[Start of Attachment]

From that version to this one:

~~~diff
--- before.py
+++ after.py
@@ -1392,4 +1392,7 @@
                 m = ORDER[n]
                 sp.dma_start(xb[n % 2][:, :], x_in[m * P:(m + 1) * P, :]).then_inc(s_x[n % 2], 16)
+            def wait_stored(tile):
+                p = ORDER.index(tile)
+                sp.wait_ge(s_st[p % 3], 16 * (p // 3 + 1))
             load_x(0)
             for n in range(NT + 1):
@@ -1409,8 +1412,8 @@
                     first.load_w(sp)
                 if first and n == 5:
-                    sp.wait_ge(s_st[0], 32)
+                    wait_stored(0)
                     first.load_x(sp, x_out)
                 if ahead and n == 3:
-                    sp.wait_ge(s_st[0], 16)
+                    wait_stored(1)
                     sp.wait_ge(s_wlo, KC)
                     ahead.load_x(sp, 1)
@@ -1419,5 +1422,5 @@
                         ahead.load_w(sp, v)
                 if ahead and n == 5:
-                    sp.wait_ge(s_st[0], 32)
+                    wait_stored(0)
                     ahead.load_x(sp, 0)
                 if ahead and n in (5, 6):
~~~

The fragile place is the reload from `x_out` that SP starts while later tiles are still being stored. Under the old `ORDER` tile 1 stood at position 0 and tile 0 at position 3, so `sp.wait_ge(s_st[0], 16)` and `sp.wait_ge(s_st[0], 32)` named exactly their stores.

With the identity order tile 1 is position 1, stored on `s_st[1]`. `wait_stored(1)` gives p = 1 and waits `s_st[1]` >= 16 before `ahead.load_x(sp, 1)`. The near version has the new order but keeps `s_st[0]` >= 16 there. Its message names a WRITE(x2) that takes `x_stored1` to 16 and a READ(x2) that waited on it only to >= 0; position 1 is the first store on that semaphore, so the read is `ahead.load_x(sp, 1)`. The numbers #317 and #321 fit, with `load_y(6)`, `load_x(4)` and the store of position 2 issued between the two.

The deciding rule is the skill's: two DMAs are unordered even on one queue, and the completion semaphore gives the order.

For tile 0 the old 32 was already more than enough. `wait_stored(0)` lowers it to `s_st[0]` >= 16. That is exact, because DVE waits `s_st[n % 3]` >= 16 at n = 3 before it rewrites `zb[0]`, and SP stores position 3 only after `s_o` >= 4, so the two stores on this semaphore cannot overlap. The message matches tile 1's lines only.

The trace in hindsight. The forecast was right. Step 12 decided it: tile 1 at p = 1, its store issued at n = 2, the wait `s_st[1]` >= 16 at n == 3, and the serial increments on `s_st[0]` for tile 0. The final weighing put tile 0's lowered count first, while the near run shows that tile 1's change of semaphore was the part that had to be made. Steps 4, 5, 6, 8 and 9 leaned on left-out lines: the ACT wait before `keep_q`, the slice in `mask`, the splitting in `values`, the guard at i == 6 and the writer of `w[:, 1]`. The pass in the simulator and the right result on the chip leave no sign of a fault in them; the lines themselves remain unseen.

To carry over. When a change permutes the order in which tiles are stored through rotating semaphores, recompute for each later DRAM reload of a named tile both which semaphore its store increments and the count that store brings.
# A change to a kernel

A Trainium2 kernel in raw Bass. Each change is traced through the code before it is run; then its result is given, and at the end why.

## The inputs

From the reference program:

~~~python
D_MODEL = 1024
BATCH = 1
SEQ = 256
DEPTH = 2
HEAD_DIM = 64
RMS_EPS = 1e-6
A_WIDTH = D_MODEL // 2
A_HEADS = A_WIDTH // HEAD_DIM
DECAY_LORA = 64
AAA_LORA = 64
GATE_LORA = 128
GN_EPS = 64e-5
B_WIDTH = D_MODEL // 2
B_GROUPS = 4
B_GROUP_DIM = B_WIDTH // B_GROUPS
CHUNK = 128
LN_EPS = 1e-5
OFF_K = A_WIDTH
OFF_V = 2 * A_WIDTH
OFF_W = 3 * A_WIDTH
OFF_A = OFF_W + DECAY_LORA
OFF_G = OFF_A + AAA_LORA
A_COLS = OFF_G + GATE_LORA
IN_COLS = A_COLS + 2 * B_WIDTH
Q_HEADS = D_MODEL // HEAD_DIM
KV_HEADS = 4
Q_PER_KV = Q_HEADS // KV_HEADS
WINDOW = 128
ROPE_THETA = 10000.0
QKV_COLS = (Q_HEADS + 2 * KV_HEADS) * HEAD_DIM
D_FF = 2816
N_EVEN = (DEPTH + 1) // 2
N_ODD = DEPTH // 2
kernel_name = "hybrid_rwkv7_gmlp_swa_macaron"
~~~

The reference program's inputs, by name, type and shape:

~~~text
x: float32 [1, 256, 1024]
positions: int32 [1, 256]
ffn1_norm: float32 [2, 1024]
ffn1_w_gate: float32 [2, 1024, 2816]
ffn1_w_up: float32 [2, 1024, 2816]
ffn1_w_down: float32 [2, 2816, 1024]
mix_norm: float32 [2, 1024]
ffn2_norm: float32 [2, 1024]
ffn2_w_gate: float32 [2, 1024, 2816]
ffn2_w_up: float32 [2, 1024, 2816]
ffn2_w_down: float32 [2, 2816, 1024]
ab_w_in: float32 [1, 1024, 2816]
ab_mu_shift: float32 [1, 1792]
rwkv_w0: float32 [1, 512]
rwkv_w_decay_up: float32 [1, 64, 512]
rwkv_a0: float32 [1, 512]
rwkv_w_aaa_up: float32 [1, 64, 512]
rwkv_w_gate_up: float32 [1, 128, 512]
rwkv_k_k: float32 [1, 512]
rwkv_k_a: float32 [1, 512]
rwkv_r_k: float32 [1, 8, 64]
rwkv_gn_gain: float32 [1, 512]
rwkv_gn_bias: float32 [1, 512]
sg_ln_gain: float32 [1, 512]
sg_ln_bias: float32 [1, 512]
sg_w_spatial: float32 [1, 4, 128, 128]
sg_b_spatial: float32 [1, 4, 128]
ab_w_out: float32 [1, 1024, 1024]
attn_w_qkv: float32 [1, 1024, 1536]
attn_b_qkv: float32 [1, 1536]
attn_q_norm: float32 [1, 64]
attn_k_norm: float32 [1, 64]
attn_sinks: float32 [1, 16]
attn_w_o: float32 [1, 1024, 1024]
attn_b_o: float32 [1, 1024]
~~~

[End of Attachment]

ASSIGNED TASK: Look above for the line that contains "A_COLS = OFF_G + GATE_LORA". Starting there, transcribe every line exactly until you have copied the line that contains "attn_sinks: float32 [1, 16]".

PROBLEM SOLUTION:
A_COLS = OFF_G + GATE_LORA
IN_COLS = A_COLS + 2 * B_WIDTH
Q_HEADS = D_MODEL // HEAD_DIM
KV_HEADS = 4
Q_PER_KV = Q_HEADS // KV_HEADS
WINDOW = 128
ROPE_THETA = 10000.0
QKV_COLS = (Q_HEADS + 2 * KV_HEADS) * HEAD_DIM
D_FF = 2816
N_EVEN = (DEPTH + 1) // 2
N_ODD = DEPTH // 2
kernel_name = "hybrid_rwkv7_gmlp_swa_macaron"
~~~

The reference program's inputs, by name, type and shape:

~~~text
x: float32 [1, 256, 1024]
positions: int32 [1, 256]
ffn1_norm: float32 [2, 1024]
ffn1_w_gate: float32 [2, 1024, 2816]
ffn1_w_up: float32 [2, 1024, 2816]
ffn1_w_down: float32 [2, 2816, 1024]
mix_norm: float32 [2, 1024]
ffn2_norm: float32 [2, 1024]
ffn2_w_gate: float32 [2, 1024, 2816]
ffn2_w_up: float32 [2, 1024, 2816]
ffn2_w_down: float32 [2, 2816, 1024]
ab_w_in: float32 [1, 1024, 2816]
ab_mu_shift: float32 [1, 1792]
rwkv_w0: float32 [1, 512]
rwkv_w_decay_up: float32 [1, 64, 512]
rwkv_a0: float32 [1, 512]
rwkv_w_aaa_up: float32 [1, 64, 512]
rwkv_w_gate_up: float32 [1, 128, 512]
rwkv_k_k: float32 [1, 512]
rwkv_k_a: float32 [1, 512]
rwkv_r_k: float32 [1, 8, 64]
rwkv_gn_gain: float32 [1, 512]
rwkv_gn_bias: float32 [1, 512]
sg_ln_gain: float32 [1, 512]
sg_ln_bias: float32 [1, 512]
sg_w_spatial: float32 [1, 4, 128, 128]
sg_b_spatial: float32 [1, 4, 128]
ab_w_out: float32 [1, 1024, 1024]
attn_w_qkv: float32 [1, 1024, 1536]
attn_b_qkv: float32 [1, 1536]
attn_q_norm: float32 [1, 64]
attn_k_norm: float32 [1, 64]
attn_sinks: float32 [1, 16]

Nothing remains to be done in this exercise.